## Work required
Copy out every line of the data that has the word "bounds" somewhere in it.

## Records provided
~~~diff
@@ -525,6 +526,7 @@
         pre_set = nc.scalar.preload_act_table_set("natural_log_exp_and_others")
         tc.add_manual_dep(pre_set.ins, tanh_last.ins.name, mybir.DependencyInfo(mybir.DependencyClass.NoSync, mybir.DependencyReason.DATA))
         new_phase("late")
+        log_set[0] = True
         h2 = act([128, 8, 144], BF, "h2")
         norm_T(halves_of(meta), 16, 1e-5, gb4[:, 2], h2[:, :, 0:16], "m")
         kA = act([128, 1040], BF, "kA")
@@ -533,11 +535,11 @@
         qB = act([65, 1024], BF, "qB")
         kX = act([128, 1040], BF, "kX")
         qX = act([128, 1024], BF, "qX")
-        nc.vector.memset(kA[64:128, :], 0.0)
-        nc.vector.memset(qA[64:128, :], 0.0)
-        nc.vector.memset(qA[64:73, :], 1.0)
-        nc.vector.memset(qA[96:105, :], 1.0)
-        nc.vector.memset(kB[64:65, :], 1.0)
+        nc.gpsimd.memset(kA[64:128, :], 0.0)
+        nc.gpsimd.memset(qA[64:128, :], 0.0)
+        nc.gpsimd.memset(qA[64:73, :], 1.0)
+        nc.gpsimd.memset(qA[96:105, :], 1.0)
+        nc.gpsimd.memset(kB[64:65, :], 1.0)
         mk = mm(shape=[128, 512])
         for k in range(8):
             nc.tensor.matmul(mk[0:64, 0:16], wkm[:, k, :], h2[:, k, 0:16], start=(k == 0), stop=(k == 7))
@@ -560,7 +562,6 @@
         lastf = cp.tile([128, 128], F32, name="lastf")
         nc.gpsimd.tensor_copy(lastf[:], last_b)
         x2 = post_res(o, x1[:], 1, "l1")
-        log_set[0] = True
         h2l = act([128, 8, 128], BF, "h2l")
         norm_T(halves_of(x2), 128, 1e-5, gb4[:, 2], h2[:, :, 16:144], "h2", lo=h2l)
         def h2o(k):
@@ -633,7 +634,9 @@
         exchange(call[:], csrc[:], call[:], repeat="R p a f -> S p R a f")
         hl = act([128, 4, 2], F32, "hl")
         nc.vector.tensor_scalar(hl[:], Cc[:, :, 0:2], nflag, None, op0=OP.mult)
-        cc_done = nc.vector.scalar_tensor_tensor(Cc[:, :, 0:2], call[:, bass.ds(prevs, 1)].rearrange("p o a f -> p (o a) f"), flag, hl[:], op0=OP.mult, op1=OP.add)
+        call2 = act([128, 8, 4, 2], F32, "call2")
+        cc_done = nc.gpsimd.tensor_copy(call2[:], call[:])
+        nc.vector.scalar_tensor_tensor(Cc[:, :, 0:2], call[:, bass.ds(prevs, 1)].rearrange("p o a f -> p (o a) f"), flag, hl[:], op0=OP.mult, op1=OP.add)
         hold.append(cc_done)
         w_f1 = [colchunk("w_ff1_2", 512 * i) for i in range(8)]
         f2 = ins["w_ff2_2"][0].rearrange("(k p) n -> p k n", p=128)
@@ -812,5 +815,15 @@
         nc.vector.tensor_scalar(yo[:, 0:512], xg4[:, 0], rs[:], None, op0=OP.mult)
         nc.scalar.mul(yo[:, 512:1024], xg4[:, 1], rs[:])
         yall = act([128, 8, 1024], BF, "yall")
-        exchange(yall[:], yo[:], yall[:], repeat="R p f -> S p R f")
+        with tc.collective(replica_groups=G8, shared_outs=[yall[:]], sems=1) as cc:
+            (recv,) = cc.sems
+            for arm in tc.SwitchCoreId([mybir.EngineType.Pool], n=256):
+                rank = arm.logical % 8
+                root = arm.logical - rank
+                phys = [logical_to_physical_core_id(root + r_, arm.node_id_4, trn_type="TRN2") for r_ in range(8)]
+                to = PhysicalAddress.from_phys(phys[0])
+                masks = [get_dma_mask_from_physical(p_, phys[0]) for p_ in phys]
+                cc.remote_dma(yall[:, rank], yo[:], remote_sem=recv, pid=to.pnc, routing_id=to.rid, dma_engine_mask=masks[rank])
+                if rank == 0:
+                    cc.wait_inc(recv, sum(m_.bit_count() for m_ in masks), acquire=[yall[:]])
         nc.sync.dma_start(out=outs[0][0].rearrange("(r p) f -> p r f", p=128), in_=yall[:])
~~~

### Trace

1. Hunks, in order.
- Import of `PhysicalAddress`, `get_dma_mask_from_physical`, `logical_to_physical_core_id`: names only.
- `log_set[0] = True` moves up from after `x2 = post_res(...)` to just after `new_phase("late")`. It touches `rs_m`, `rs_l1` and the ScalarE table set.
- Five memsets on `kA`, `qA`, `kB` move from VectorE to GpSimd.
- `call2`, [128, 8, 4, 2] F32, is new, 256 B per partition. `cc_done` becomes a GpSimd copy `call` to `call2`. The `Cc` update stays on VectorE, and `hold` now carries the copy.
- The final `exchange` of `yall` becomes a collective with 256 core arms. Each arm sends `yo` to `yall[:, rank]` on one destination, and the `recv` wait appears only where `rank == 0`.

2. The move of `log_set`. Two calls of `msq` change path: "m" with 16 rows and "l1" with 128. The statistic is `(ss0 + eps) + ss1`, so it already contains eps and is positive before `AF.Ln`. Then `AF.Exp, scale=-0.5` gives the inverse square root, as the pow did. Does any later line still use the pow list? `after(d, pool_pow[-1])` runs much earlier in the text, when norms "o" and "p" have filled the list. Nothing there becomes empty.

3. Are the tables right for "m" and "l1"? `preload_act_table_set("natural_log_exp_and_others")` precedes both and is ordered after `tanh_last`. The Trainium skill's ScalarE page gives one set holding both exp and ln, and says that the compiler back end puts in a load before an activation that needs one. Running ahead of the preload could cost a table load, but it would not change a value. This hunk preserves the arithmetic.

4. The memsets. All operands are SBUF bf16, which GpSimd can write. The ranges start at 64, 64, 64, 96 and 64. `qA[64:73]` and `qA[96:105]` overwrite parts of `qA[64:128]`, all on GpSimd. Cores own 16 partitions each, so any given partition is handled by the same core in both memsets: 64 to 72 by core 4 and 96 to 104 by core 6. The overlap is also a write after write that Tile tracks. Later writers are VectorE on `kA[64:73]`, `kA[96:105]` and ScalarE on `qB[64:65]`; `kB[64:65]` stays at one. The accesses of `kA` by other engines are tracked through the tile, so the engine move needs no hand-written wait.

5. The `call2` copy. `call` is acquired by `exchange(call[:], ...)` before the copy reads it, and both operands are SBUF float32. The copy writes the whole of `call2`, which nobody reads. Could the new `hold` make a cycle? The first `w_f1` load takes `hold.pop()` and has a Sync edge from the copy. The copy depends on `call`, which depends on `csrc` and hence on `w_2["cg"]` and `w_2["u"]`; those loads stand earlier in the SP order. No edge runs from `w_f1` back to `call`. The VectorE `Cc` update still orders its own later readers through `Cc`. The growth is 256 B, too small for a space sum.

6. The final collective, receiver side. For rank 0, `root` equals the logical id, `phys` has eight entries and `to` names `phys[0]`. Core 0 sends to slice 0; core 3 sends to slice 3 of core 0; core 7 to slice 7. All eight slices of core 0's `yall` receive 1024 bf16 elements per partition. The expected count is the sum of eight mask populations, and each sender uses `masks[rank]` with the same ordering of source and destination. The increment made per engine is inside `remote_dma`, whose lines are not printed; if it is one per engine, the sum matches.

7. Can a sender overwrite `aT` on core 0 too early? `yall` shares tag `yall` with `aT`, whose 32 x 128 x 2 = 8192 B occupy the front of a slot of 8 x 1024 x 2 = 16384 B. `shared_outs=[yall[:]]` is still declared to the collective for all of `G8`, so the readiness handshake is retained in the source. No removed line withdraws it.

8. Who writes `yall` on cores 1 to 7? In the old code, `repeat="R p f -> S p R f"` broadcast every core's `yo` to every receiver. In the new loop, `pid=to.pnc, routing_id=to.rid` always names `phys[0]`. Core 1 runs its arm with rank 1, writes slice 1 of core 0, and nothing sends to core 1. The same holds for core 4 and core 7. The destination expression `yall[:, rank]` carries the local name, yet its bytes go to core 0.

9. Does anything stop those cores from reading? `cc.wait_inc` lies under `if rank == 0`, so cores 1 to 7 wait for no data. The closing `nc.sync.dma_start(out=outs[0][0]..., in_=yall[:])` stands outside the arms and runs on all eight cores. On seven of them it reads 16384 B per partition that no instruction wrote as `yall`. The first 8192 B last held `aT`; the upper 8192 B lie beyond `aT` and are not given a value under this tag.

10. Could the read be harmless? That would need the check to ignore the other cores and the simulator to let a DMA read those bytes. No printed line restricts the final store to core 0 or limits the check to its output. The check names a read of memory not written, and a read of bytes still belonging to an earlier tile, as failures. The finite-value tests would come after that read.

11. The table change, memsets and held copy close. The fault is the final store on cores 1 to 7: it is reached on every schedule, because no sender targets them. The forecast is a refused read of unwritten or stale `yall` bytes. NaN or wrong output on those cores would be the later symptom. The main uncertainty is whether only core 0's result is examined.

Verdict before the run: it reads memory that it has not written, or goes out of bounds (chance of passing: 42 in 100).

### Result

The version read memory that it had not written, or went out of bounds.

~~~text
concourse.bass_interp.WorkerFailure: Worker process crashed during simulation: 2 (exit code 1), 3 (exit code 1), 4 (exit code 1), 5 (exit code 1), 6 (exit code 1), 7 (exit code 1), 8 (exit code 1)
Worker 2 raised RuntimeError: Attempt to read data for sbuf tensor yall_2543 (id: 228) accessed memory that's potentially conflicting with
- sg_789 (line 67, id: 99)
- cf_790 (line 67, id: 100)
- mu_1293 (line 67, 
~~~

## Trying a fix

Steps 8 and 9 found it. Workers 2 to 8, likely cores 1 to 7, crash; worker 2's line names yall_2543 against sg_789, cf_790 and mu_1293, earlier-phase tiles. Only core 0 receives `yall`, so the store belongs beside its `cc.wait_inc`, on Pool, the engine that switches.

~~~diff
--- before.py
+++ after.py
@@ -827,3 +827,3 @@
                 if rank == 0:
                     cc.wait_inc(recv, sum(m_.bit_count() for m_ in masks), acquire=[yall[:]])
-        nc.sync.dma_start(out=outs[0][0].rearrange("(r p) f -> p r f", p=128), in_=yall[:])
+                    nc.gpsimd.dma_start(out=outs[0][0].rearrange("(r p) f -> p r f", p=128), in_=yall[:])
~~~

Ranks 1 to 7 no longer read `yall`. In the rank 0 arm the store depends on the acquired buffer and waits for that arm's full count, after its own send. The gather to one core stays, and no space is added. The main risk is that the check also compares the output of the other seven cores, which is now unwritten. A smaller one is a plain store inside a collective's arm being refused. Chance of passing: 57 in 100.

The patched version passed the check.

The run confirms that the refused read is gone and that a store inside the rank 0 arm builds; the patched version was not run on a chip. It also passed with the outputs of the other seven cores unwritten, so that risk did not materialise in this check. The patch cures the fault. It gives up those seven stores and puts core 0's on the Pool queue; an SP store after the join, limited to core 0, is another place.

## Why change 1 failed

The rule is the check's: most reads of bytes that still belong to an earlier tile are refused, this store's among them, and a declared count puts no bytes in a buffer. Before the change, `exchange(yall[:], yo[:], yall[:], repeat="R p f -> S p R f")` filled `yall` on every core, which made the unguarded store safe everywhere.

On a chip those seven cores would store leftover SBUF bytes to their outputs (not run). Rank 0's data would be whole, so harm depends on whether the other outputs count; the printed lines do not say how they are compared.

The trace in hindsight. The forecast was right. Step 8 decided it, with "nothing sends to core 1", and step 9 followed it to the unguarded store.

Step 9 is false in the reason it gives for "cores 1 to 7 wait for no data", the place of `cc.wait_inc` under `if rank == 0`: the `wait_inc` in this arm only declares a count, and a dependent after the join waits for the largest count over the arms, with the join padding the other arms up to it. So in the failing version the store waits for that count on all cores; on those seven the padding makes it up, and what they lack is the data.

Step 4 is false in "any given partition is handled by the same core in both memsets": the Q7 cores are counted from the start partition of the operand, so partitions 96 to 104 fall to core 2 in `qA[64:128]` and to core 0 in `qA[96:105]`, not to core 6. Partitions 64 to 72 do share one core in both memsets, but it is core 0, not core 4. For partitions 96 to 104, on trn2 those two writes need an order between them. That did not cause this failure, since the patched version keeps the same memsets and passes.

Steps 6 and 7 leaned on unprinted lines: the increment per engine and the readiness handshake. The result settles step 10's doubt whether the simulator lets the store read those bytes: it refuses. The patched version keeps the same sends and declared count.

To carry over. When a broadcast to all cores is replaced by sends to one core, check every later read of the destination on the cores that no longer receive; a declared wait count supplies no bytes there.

## Answer box
Verdict before the run: it reads memory that it has not written, or goes out of bounds (chance of passing: 42 in 100).
The version read memory that it had not written, or went out of bounds.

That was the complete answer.